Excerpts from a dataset
»»
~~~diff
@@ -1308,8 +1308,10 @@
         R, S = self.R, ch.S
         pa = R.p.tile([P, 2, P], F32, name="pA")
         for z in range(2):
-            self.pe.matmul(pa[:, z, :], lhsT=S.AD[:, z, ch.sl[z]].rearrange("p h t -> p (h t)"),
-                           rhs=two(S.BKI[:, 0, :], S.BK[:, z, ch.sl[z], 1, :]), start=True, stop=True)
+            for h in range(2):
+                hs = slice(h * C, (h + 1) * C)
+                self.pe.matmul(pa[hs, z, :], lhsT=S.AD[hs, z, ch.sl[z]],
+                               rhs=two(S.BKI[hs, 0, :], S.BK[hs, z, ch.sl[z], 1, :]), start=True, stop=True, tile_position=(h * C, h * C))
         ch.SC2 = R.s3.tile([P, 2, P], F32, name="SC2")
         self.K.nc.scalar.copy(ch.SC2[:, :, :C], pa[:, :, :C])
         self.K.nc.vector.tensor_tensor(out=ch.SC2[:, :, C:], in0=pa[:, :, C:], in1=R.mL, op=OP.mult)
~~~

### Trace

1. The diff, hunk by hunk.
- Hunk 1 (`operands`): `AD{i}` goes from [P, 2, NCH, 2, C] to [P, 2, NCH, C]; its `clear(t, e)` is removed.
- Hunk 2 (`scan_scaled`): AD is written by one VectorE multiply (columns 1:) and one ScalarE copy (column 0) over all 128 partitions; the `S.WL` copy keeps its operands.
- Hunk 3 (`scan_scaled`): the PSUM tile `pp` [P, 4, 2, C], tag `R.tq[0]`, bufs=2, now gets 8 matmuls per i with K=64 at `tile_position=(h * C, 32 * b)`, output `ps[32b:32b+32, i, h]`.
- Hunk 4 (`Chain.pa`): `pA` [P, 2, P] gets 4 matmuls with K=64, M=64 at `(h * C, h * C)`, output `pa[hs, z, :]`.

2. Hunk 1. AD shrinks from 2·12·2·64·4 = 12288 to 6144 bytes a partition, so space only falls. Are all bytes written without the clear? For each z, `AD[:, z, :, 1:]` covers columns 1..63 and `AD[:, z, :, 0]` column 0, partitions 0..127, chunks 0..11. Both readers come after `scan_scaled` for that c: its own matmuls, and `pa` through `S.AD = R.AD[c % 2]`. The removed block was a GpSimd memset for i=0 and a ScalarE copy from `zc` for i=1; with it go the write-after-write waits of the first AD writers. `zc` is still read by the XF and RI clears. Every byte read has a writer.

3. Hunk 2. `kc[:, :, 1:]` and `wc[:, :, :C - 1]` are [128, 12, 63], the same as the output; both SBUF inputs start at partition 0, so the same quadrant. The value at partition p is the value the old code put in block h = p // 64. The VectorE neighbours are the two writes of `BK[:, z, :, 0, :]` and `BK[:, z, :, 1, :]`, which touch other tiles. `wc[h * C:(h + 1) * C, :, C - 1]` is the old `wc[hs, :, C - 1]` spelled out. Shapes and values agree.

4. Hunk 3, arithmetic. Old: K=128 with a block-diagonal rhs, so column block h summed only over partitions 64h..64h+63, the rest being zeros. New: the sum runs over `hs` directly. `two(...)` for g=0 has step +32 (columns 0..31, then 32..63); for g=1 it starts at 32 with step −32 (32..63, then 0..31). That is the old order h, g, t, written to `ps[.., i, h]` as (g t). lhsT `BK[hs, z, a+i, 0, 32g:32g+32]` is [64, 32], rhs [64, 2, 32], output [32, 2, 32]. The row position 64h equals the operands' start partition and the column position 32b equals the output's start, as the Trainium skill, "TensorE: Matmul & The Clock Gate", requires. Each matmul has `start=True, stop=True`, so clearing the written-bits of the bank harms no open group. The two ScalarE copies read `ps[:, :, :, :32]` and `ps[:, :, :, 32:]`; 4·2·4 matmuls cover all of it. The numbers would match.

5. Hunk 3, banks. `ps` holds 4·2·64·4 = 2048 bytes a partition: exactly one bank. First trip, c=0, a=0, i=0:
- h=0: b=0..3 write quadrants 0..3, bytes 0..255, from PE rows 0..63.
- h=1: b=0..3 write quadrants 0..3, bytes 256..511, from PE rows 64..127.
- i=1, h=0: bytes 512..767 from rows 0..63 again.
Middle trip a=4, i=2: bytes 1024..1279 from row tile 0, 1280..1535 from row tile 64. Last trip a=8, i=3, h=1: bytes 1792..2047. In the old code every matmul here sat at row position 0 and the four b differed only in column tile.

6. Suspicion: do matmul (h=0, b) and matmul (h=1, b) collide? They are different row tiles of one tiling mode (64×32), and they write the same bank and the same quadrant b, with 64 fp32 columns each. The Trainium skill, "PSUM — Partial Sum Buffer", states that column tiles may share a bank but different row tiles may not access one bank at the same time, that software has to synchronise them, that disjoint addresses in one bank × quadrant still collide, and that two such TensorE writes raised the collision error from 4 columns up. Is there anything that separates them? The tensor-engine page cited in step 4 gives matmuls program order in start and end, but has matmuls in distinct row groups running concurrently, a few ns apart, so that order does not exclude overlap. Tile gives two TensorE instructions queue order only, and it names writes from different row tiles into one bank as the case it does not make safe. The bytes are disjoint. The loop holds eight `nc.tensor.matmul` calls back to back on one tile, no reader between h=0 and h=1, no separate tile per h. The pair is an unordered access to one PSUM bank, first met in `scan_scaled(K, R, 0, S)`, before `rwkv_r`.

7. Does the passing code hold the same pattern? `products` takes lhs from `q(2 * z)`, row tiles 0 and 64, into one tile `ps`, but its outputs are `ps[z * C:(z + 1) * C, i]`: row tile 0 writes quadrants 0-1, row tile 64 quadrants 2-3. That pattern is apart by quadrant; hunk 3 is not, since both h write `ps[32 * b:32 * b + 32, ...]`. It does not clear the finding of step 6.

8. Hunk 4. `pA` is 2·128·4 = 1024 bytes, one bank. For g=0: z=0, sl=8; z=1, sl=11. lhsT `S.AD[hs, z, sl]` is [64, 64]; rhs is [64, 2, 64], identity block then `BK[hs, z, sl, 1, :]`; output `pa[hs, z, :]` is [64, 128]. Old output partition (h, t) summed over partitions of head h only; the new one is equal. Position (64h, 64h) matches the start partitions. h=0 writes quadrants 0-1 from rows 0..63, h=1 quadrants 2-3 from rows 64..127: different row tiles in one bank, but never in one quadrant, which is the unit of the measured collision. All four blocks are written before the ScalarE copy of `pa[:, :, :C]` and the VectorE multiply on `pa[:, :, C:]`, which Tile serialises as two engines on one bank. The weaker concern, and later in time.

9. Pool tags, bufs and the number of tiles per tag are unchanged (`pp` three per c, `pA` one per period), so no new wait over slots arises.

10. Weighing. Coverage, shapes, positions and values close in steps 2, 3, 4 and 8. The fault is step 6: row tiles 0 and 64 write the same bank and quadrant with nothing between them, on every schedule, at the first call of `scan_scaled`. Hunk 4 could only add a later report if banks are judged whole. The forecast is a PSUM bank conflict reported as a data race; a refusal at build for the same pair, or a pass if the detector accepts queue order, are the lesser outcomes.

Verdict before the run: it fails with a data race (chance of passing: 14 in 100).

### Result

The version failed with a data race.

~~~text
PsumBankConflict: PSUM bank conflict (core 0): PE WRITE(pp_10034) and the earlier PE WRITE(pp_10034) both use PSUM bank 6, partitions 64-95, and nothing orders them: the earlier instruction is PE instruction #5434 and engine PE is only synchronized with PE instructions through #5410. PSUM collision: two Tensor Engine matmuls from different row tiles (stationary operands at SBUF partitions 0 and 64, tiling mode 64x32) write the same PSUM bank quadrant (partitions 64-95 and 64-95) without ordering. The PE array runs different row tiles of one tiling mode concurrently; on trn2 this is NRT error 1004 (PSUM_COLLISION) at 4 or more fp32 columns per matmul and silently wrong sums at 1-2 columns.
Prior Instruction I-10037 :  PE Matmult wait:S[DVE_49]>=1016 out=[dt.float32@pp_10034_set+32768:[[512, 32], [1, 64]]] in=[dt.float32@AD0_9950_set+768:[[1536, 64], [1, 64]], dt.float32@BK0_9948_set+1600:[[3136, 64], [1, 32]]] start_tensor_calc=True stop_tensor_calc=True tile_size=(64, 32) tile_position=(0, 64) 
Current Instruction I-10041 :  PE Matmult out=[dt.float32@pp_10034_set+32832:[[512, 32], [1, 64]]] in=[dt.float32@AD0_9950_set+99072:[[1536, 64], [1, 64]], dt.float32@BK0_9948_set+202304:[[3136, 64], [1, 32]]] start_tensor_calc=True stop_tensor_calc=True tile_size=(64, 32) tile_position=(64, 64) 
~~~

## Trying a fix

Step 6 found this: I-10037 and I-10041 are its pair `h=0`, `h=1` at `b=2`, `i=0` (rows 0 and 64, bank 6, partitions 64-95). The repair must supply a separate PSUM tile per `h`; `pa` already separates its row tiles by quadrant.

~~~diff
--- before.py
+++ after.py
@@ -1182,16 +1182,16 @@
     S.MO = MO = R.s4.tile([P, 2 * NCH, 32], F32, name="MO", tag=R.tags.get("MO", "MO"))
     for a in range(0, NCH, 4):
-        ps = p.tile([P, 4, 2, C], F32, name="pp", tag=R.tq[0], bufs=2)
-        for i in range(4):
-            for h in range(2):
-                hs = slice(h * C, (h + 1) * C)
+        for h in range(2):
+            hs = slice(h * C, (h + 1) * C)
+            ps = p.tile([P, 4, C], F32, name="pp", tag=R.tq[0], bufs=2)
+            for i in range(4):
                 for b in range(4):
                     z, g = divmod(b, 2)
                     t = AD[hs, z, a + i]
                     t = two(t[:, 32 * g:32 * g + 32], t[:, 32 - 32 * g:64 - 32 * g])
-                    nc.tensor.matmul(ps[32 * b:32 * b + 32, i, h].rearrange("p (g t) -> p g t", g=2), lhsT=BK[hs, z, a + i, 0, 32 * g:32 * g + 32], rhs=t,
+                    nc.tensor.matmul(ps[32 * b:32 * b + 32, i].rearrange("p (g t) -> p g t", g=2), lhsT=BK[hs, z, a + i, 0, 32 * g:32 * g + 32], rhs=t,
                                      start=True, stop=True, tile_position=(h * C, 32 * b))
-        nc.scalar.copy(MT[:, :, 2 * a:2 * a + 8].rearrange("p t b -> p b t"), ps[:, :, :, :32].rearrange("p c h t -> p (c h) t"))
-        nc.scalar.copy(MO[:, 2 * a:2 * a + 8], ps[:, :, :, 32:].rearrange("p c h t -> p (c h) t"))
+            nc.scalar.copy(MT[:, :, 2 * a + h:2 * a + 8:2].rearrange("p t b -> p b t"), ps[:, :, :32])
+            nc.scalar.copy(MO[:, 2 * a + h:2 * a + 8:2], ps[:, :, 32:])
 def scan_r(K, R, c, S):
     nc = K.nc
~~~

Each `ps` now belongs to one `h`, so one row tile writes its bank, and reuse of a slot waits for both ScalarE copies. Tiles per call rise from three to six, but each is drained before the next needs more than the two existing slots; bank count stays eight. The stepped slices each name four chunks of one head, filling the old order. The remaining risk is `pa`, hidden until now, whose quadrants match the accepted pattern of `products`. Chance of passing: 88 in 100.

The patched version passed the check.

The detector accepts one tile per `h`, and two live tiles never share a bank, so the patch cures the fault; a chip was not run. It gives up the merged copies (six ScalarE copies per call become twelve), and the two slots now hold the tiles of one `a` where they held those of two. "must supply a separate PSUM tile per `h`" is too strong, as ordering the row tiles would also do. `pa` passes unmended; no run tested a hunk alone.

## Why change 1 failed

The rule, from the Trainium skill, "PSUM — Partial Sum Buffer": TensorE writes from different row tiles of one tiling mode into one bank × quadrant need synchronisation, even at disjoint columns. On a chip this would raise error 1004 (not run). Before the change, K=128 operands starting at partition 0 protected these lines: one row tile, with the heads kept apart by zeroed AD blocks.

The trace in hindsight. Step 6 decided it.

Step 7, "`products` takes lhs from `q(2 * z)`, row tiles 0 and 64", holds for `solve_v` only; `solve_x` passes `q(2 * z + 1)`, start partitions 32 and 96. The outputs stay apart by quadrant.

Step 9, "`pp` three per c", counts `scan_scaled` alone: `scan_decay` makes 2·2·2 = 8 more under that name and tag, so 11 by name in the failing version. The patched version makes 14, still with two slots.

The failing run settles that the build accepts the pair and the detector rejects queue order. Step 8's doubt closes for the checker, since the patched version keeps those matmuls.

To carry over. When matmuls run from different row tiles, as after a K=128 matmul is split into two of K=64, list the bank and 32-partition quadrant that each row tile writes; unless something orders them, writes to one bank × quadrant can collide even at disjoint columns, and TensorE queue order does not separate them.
««
Problem to work on: Please reproduce, exactly as they appear above, the lines from the line containing "5. Hunk 3, banks." up to and including the line containing "- h=1: b=0..3".

Exercise solution:
5. Hunk 3, banks. `ps` holds 4·2·64·4 = 2048 bytes a partition: exactly one bank. First trip, c=0, a=0, i=0:
- h=0: b=0..3 write quadrants 0..3, bytes 0..255, from PE rows 0..63.
- h=1: b=0..3 write quadrants 0..3, bytes 256..511, from PE rows 64..127.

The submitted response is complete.